Task prompt: Could you return each line of the material that has "PEld" in it?

Task material:
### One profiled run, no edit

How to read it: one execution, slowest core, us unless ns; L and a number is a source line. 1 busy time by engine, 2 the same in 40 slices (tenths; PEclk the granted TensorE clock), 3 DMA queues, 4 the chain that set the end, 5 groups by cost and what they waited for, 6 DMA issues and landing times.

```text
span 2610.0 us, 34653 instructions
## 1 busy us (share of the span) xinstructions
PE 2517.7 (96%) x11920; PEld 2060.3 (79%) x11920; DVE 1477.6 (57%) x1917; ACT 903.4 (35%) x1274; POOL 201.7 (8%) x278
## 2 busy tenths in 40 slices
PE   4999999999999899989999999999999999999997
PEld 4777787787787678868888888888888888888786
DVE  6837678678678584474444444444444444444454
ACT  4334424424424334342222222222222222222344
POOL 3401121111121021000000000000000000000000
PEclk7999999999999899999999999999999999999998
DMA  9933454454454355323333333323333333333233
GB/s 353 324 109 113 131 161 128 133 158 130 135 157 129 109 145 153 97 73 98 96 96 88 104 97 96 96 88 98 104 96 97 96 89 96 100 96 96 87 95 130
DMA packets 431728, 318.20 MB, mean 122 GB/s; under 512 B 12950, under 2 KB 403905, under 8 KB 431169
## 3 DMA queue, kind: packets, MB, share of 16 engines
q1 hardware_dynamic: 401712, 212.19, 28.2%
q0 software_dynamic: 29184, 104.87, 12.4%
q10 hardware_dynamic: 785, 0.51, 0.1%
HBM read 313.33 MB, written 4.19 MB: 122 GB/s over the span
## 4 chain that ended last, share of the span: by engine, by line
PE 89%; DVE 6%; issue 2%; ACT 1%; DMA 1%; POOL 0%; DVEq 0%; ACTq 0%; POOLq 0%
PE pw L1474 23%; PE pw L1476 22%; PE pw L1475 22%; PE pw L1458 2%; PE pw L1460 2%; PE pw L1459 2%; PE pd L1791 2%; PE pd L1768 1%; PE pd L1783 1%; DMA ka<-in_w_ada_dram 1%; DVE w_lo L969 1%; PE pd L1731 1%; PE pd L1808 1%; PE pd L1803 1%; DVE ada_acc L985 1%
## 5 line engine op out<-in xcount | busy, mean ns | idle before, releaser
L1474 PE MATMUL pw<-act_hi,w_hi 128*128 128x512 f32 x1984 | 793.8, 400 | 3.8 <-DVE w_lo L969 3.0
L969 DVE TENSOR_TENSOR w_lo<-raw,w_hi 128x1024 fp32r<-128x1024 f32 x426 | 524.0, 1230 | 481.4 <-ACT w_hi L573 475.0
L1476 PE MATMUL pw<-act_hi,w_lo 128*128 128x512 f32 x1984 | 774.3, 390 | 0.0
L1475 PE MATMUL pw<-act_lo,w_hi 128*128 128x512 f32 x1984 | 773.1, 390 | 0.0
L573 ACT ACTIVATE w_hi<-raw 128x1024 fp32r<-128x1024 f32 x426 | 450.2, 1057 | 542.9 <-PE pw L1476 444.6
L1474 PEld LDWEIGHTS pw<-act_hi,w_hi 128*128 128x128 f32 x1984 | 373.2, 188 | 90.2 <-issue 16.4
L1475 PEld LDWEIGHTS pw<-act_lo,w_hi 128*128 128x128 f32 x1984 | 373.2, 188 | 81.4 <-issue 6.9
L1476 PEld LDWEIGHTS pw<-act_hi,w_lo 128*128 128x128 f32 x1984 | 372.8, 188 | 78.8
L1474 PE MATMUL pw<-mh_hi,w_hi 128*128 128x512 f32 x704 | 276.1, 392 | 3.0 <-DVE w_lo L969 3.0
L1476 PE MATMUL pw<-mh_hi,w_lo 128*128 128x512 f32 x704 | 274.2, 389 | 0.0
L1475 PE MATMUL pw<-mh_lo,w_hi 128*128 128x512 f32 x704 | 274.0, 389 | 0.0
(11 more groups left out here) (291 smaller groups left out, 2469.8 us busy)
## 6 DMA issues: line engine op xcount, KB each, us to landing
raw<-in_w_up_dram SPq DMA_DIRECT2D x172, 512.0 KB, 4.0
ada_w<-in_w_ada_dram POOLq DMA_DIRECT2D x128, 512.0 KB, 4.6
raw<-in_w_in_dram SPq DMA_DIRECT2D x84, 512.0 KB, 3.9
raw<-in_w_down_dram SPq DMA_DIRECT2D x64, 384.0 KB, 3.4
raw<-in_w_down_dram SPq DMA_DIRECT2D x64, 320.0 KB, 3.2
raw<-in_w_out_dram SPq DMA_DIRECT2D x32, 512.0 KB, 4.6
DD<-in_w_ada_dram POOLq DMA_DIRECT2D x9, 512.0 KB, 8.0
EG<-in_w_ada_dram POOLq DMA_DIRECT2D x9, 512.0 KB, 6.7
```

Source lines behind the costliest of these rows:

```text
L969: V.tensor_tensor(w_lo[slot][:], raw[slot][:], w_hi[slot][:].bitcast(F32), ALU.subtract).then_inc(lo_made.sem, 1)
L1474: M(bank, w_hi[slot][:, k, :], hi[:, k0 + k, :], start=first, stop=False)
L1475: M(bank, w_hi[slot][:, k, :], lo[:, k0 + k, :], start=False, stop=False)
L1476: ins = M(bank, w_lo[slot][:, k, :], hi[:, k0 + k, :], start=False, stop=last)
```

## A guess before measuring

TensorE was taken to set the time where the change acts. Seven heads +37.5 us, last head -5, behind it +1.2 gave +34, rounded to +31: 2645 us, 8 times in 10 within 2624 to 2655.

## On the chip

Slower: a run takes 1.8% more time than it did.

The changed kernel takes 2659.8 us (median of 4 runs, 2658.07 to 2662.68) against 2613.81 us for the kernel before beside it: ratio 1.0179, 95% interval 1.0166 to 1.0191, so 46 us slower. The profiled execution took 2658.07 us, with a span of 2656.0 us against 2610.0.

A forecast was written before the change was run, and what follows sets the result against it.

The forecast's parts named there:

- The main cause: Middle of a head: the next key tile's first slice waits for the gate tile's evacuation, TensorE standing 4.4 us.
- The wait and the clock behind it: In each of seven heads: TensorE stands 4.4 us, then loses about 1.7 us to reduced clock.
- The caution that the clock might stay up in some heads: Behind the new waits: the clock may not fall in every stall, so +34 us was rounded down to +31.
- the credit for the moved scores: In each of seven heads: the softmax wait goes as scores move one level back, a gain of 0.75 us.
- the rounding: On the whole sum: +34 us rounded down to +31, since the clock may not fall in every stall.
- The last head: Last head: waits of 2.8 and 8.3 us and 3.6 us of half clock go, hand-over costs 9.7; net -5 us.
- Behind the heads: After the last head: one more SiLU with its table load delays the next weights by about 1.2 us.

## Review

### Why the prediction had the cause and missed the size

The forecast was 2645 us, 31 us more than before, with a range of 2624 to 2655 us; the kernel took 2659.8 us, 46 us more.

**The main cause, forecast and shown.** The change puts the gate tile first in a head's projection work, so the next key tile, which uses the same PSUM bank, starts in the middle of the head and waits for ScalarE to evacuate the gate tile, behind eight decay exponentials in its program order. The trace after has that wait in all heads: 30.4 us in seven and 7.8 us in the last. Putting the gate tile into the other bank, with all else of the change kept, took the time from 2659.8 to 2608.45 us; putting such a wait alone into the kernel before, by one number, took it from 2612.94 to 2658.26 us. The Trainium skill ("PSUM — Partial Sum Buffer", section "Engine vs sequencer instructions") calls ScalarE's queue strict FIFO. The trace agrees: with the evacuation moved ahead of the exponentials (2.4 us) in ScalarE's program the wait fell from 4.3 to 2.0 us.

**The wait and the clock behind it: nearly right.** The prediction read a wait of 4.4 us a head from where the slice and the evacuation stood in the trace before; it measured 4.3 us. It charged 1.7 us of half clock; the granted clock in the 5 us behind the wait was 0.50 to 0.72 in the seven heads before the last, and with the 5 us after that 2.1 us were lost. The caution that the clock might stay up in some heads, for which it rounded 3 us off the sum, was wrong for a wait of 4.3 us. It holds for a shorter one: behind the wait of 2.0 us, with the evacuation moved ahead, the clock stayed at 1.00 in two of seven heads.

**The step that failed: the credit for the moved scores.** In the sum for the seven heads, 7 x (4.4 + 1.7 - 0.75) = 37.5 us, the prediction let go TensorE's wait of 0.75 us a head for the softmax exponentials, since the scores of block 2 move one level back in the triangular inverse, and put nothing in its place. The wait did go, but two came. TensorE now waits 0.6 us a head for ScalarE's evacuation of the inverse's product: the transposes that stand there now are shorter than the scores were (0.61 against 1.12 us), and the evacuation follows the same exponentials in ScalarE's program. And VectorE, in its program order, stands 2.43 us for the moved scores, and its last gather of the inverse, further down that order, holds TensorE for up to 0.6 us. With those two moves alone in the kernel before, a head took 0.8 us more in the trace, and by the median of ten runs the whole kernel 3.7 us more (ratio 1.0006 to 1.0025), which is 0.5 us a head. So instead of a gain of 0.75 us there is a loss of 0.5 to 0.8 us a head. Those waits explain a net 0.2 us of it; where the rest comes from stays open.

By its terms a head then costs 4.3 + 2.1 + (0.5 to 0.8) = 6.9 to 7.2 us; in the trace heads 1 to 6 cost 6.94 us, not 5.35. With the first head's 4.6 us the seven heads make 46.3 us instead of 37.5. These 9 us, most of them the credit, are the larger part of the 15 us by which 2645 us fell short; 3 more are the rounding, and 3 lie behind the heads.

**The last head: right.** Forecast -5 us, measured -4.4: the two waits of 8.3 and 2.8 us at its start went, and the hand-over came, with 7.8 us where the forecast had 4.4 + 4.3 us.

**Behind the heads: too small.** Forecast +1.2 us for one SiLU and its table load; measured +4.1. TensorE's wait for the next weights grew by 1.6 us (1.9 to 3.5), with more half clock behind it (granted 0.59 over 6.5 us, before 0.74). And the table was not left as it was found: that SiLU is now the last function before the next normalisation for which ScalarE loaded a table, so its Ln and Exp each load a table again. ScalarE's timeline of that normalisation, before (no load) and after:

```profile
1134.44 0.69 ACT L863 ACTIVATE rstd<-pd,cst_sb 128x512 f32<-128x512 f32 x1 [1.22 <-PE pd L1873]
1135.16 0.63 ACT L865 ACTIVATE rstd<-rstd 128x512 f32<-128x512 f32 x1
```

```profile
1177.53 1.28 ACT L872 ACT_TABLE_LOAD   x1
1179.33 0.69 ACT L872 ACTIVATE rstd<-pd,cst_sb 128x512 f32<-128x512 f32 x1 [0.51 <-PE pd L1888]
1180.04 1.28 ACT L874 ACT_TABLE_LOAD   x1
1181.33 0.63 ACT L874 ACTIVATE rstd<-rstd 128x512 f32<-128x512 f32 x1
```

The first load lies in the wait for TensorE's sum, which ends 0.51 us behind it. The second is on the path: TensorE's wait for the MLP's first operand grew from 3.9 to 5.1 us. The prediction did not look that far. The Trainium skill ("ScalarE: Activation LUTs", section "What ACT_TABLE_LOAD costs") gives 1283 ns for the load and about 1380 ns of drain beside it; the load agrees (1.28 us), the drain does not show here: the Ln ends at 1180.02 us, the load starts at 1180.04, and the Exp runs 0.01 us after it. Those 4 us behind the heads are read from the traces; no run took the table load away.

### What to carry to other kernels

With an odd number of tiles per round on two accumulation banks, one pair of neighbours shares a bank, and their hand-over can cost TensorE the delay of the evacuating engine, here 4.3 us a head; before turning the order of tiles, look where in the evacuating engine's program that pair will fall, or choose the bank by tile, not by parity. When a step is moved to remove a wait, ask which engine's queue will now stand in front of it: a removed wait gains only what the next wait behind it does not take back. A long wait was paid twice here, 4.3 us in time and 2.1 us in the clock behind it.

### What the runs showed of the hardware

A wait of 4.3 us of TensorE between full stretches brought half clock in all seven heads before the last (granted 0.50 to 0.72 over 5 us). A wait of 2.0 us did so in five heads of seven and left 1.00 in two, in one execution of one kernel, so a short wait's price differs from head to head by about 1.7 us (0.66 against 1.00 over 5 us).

The completed task:
PE 2517.7 (96%) x11920; PEld 2060.3 (79%) x11920; DVE 1477.6 (57%) x1917; ACT 903.4 (35%) x1274; POOL 201.7 (8%) x278
PEld 4777787787787678868888888888888888888786
L1474 PEld LDWEIGHTS pw<-act_hi,w_hi 128*128 128x128 f32 x1984 | 373.2, 188 | 90.2 <-issue 16.4
L1475 PEld LDWEIGHTS pw<-act_lo,w_hi 128*128 128x128 f32 x1984 | 373.2, 188 | 81.4 <-issue 6.9
L1476 PEld LDWEIGHTS pw<-act_hi,w_lo 128*128 128x128 f32 x1984 | 372.8, 188 | 78.8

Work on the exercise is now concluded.